▶ _Exercise_
Among the records below, find each line containing the word "removed" and copy it.

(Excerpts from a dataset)
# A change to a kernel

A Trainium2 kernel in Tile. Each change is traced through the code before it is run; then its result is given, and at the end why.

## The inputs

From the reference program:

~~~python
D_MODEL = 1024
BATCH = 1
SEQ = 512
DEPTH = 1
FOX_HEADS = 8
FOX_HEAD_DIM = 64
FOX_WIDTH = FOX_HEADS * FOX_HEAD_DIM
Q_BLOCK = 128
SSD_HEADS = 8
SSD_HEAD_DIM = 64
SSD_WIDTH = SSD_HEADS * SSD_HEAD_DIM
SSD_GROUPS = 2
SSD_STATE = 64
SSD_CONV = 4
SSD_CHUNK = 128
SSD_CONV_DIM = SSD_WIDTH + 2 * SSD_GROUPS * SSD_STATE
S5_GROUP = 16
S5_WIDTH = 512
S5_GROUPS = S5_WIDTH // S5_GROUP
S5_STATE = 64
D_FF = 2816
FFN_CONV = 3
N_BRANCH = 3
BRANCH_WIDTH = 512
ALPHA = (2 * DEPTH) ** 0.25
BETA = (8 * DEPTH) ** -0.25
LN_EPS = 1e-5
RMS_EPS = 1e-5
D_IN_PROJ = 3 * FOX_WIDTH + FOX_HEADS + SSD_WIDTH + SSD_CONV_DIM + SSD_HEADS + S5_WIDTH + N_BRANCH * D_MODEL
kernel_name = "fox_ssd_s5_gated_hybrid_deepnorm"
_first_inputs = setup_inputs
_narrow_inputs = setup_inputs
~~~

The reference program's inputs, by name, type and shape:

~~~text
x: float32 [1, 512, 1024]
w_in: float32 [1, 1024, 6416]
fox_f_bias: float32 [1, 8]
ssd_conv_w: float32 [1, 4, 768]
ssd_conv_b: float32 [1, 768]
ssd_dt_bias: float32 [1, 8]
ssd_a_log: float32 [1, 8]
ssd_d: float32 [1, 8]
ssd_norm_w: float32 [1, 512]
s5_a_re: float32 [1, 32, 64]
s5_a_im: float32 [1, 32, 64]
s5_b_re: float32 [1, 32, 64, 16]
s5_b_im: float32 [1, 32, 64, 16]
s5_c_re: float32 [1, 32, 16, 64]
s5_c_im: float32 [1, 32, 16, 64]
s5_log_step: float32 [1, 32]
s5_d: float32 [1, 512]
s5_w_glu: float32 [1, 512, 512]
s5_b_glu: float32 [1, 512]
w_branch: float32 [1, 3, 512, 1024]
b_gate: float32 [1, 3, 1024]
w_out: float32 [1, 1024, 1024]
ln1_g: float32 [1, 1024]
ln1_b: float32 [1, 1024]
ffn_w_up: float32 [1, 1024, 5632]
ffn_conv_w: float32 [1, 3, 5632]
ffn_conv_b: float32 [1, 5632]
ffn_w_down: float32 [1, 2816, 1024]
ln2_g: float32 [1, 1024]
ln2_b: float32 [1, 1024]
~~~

---

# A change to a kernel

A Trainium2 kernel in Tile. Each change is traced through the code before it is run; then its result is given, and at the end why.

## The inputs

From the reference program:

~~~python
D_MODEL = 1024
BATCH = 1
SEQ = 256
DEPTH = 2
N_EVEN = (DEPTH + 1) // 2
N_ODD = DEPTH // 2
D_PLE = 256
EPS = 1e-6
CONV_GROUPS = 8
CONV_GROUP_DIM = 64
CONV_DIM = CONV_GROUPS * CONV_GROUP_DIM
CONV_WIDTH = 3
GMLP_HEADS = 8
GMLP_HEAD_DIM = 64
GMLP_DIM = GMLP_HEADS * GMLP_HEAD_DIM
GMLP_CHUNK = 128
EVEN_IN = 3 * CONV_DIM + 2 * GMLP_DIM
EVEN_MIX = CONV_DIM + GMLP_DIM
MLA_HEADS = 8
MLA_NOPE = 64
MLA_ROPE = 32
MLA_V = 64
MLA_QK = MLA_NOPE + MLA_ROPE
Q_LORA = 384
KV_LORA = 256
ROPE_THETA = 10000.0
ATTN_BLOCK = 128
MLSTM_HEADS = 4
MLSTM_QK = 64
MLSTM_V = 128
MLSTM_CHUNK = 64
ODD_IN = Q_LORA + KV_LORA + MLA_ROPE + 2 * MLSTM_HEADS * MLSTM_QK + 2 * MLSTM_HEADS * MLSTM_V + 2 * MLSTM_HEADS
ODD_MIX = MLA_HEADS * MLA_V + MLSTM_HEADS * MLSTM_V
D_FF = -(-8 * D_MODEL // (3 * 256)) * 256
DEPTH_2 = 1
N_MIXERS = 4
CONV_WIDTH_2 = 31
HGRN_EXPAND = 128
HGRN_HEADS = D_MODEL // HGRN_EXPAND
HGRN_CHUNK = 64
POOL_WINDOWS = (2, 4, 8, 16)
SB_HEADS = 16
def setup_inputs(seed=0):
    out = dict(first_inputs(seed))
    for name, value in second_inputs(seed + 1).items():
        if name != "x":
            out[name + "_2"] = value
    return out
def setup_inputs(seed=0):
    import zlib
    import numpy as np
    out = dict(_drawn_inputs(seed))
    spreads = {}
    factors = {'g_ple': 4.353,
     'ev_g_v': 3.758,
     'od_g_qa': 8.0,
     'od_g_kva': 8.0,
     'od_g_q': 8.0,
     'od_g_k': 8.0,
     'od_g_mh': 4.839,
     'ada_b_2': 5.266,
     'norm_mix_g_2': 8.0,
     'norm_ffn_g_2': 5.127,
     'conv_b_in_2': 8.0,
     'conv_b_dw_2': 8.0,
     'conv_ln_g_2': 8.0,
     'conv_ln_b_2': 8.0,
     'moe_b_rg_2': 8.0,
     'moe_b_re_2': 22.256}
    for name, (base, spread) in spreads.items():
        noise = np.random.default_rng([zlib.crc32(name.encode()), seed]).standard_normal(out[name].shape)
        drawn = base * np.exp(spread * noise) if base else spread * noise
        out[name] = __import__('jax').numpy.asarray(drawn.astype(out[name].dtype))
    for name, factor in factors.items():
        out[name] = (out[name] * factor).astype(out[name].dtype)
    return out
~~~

---

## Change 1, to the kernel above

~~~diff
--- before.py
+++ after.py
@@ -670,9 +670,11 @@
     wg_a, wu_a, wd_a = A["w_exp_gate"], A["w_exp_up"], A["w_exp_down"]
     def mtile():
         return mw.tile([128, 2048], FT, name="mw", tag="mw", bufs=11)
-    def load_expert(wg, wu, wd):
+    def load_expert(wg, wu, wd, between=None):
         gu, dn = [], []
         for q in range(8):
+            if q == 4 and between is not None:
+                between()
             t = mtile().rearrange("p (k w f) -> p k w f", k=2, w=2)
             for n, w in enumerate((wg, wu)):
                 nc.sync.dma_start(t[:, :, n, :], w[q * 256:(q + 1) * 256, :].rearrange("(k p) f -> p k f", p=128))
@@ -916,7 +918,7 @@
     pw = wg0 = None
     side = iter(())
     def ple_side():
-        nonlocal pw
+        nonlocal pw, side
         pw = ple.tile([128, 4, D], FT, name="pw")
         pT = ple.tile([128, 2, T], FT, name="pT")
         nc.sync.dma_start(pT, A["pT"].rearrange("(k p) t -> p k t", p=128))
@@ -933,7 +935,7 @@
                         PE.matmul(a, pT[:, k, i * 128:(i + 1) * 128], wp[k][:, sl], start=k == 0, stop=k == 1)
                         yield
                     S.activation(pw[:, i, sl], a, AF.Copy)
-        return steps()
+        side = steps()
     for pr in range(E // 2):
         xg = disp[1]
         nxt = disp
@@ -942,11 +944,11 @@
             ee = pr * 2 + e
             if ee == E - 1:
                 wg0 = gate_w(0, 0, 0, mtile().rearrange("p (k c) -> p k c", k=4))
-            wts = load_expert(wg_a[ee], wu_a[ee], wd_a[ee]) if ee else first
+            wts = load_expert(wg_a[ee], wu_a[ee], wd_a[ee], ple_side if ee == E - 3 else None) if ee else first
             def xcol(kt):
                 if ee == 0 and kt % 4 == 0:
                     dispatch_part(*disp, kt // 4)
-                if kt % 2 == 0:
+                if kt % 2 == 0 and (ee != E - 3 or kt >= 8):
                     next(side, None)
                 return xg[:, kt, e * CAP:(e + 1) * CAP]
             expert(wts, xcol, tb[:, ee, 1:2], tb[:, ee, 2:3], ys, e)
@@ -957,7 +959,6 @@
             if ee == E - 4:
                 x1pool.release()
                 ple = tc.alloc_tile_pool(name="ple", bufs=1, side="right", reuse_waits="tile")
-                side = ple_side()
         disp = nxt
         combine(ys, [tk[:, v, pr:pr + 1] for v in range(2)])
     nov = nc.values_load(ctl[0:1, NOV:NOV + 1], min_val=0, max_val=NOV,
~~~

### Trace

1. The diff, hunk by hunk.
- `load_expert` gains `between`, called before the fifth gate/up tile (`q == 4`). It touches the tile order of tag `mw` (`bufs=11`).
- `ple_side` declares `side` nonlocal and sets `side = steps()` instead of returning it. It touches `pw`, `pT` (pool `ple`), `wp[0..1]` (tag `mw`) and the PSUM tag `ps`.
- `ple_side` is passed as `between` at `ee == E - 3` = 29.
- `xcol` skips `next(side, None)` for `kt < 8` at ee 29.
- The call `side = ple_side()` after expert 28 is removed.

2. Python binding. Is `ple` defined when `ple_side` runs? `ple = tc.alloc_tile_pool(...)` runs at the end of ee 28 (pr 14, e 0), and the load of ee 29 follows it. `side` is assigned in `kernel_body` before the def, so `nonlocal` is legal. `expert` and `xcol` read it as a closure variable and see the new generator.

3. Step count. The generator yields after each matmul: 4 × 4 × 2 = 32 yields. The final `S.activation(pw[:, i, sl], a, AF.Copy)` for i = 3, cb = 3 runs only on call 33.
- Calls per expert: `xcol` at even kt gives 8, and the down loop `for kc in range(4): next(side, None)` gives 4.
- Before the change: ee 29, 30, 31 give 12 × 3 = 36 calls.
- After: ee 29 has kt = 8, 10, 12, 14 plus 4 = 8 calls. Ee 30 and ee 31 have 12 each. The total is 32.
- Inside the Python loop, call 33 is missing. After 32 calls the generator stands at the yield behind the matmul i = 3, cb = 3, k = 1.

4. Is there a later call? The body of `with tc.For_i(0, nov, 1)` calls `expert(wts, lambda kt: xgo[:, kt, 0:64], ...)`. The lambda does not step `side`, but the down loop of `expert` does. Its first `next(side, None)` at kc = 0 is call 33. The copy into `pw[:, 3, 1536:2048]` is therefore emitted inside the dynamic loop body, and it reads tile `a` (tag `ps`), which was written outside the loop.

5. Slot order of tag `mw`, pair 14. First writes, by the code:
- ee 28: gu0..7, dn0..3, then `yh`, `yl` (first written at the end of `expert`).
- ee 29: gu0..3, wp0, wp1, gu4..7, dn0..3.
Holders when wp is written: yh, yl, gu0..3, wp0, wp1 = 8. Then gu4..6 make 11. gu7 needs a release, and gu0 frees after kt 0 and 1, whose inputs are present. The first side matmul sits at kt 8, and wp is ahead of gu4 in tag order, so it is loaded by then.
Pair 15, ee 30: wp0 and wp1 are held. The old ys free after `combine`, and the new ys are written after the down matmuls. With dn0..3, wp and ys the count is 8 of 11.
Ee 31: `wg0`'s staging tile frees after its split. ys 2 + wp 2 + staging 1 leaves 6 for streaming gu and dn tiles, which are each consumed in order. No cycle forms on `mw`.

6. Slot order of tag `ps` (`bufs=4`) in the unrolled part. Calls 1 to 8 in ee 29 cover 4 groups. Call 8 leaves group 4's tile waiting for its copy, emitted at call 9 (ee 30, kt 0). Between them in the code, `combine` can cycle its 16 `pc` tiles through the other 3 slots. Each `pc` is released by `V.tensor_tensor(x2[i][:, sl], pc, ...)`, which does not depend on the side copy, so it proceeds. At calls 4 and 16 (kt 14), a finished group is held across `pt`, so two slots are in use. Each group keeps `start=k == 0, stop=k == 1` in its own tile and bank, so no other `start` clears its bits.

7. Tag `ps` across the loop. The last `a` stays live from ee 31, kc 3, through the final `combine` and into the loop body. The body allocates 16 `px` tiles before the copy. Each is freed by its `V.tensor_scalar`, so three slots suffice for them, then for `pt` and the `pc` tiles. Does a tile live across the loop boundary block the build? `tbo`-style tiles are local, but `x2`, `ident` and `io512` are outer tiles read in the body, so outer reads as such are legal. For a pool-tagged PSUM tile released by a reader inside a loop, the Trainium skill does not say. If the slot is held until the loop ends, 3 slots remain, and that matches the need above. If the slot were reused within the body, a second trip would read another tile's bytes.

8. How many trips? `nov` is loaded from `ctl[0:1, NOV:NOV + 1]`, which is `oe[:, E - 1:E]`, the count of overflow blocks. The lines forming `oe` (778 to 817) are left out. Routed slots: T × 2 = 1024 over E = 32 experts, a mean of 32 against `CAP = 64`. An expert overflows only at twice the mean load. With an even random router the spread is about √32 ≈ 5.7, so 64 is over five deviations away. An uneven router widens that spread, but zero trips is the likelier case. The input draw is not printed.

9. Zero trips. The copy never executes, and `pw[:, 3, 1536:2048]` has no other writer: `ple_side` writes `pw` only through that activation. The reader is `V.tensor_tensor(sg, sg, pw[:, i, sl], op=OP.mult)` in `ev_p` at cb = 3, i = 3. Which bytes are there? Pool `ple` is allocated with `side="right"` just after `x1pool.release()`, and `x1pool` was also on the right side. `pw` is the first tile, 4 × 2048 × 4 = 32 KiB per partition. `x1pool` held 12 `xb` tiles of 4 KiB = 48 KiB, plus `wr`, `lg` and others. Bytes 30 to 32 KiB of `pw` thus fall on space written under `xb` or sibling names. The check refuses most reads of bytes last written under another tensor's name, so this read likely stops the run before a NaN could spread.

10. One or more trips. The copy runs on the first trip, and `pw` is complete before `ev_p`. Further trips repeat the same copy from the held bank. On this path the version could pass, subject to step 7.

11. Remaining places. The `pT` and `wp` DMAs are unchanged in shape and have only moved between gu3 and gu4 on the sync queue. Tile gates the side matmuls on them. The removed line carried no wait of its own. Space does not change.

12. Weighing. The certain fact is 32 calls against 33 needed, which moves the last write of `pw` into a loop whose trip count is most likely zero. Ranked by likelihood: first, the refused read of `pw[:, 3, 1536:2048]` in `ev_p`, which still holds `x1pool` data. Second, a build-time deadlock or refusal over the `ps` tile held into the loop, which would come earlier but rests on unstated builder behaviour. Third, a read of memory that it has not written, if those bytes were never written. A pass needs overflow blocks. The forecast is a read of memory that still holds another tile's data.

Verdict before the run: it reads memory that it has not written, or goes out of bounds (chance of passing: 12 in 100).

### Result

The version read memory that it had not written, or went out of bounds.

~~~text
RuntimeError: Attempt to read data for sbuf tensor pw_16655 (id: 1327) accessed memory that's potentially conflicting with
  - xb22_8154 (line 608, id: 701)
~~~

▶ _Answer section_
- The call `side = ple_side()` after expert 28 is removed.
11. Remaining places. The `pT` and `wp` DMAs are unchanged in shape and have only moved between gu3 and gu4 on the sync queue. Tile gates the side matmuls on them. The removed line carried no wait of its own. Space does not change.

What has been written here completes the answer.